Your objective> For this exercise, reproduce the entries below exactly, but only from the line containing "5. Shared semaphores." through the line containing "7. The reader", both included.

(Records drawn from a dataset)
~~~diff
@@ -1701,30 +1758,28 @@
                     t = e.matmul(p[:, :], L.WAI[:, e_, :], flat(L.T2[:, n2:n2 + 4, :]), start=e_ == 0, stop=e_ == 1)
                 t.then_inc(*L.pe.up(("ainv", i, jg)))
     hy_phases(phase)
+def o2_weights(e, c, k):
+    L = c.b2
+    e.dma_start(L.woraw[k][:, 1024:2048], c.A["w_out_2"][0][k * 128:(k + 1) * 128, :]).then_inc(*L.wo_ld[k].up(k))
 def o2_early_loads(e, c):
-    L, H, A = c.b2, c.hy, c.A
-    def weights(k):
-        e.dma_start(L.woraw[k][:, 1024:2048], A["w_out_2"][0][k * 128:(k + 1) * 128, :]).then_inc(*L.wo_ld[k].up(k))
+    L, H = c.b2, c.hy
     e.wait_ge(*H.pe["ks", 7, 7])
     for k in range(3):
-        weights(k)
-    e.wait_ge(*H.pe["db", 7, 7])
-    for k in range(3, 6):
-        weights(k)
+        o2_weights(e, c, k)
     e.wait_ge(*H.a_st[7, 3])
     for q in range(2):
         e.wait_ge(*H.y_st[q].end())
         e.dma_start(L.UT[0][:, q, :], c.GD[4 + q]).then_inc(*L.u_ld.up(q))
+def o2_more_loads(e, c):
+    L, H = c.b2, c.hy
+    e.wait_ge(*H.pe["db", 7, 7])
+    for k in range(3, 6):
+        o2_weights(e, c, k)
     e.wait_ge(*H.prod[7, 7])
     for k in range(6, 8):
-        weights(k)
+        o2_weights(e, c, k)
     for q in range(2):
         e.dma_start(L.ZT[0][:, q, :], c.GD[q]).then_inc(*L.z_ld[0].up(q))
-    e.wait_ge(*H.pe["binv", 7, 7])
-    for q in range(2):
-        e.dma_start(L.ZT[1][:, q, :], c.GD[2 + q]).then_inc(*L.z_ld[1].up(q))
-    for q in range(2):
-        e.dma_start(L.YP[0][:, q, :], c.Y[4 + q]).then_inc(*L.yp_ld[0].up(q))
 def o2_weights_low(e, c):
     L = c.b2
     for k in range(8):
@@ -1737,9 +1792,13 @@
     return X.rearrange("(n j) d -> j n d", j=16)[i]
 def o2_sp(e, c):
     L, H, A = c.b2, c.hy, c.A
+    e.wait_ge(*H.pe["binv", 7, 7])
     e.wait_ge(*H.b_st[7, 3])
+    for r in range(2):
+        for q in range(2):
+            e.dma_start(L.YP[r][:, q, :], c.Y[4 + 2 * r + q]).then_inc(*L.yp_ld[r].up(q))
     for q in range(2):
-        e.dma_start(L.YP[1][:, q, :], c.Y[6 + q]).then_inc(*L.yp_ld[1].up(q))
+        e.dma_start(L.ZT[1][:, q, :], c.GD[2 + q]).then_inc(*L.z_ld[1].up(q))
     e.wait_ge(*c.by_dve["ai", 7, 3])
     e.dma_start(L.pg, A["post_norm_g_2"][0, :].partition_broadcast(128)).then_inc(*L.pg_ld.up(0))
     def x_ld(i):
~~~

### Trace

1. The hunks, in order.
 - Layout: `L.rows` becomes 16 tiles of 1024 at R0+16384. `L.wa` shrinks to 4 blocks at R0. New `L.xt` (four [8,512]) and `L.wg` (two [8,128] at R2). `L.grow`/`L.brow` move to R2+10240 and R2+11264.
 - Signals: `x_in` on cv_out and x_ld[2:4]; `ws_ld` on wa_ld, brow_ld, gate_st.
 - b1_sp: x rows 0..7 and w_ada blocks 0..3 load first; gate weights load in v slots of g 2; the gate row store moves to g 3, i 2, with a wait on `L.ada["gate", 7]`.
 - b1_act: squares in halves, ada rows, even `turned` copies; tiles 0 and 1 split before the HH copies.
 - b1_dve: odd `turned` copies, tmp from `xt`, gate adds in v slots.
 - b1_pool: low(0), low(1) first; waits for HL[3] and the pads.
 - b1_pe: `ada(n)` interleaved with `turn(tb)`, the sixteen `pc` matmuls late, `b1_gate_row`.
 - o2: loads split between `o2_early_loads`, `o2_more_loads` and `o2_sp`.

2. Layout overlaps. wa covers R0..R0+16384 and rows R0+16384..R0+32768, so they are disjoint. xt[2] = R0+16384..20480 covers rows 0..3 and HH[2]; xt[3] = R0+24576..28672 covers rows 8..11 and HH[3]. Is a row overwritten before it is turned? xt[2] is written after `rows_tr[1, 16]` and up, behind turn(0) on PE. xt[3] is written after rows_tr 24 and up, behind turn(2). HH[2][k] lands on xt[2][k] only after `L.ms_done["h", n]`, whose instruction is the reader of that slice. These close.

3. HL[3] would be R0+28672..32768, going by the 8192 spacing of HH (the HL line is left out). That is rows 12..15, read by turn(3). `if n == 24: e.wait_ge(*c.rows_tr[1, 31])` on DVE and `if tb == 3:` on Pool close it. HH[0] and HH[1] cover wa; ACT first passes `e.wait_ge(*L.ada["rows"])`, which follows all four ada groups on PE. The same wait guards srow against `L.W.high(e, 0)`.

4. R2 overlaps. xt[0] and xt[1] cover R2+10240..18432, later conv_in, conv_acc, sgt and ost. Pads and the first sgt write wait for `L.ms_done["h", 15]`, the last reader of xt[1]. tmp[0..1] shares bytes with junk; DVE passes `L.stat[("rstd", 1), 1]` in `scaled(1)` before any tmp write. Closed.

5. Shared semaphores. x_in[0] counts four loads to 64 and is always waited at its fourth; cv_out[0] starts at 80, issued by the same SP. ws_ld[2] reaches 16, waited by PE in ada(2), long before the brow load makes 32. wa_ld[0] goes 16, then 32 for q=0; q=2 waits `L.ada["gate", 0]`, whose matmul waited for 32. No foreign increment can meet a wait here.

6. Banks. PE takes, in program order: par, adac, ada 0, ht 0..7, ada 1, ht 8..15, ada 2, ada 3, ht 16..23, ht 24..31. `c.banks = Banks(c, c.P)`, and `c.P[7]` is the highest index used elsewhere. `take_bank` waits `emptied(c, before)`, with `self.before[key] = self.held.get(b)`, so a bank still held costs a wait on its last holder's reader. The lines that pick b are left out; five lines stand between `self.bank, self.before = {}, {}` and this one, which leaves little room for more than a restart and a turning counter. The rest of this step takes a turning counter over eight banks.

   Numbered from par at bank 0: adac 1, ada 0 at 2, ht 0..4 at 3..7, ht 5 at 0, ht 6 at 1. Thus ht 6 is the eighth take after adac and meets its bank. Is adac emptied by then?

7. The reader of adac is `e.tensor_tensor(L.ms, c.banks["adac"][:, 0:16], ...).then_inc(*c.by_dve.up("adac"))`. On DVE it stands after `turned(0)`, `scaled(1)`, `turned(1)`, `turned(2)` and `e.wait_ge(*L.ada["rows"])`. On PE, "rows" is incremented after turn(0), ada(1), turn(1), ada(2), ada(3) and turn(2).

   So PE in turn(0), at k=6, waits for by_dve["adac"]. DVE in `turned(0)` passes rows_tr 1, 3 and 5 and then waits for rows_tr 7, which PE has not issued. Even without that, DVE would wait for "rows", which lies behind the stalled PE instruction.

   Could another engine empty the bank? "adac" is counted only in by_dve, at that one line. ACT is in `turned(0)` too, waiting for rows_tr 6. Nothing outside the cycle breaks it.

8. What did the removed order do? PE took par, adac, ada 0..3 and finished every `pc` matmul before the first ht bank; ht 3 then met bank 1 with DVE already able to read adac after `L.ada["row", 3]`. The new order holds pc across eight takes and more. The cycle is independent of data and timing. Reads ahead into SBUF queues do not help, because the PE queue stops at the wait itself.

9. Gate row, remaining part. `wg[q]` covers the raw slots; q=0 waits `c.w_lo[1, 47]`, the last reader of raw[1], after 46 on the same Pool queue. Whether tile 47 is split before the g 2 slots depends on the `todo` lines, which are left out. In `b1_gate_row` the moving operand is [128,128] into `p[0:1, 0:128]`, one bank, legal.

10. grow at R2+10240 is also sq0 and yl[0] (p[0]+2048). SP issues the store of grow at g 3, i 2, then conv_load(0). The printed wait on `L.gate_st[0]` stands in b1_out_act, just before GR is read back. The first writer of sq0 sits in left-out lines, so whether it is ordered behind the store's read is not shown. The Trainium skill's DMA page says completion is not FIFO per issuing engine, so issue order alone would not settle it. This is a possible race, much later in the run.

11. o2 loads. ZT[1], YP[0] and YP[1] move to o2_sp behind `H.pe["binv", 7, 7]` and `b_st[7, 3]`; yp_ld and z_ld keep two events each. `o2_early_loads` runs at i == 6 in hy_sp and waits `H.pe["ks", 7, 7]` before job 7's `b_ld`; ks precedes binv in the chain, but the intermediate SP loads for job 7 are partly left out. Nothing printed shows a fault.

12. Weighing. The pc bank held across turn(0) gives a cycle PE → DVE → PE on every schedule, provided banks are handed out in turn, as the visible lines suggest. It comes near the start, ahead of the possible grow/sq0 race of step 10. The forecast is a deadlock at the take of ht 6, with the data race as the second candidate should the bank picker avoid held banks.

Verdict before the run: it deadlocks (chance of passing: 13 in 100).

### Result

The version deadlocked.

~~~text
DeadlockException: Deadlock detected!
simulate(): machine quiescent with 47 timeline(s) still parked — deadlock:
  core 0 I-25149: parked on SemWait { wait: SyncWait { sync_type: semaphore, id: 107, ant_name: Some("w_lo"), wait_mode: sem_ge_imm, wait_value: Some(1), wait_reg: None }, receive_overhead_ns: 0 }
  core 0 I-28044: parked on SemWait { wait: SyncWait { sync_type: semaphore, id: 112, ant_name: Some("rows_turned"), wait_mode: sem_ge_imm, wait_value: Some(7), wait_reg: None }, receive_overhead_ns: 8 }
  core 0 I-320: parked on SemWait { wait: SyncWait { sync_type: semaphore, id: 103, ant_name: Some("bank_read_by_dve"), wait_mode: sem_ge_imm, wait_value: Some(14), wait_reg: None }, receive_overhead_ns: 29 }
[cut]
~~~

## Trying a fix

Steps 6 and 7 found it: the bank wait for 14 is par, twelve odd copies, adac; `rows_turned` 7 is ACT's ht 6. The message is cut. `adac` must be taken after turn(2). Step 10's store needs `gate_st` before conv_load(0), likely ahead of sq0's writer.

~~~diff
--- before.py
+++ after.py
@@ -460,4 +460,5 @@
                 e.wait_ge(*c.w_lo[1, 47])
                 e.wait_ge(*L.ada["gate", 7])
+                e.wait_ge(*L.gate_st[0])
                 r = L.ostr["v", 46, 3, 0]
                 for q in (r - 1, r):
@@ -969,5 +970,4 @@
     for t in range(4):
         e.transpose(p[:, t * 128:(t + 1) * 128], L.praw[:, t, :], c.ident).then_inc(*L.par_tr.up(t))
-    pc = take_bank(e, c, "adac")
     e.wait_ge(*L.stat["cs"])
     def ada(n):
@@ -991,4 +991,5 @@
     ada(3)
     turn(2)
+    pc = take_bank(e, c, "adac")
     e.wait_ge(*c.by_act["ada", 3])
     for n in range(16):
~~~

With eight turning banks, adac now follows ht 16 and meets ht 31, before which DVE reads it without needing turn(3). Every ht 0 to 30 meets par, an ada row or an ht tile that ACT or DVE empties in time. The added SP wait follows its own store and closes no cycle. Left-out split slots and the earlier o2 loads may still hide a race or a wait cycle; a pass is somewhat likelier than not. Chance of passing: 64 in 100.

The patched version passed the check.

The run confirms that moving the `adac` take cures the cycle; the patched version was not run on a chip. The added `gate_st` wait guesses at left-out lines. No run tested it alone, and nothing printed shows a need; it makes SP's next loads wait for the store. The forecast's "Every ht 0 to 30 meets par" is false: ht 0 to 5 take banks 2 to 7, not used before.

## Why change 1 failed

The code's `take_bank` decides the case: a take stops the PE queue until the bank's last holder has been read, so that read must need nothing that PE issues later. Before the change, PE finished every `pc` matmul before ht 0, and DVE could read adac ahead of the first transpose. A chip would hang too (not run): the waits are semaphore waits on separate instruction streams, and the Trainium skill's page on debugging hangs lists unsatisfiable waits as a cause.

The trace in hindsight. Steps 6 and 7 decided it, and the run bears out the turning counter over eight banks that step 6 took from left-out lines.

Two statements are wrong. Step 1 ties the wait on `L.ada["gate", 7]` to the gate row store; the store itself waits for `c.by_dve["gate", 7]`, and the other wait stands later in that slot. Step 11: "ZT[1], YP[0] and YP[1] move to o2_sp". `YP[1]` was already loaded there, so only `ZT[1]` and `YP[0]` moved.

Finished exercise>
5. Shared semaphores. x_in[0] counts four loads to 64 and is always waited at its fourth; cv_out[0] starts at 80, issued by the same SP. ws_ld[2] reaches 16, waited by PE in ada(2), long before the brow load makes 32. wa_ld[0] goes 16, then 32 for q=0; q=2 waits `L.ada["gate", 0]`, whose matmul waited for 32. No foreign increment can meet a wait here.

6. Banks. PE takes, in program order: par, adac, ada 0, ht 0..7, ada 1, ht 8..15, ada 2, ada 3, ht 16..23, ht 24..31. `c.banks = Banks(c, c.P)`, and `c.P[7]` is the highest index used elsewhere. `take_bank` waits `emptied(c, before)`, with `self.before[key] = self.held.get(b)`, so a bank still held costs a wait on its last holder's reader. The lines that pick b are left out; five lines stand between `self.bank, self.before = {}, {}` and this one, which leaves little room for more than a restart and a turning counter. The rest of this step takes a turning counter over eight banks.

   Numbered from par at bank 0: adac 1, ada 0 at 2, ht 0..4 at 3..7, ht 5 at 0, ht 6 at 1. Thus ht 6 is the eighth take after adac and meets its bank. Is adac emptied by then?

7. The reader of adac is `e.tensor_tensor(L.ms, c.banks["adac"][:, 0:16], ...).then_inc(*c.by_dve.up("adac"))`. On DVE it stands after `turned(0)`, `scaled(1)`, `turned(1)`, `turned(2)` and `e.wait_ge(*L.ada["rows"])`. On PE, "rows" is incremented after turn(0), ada(1), turn(1), ada(2), ada(3) and turn(2).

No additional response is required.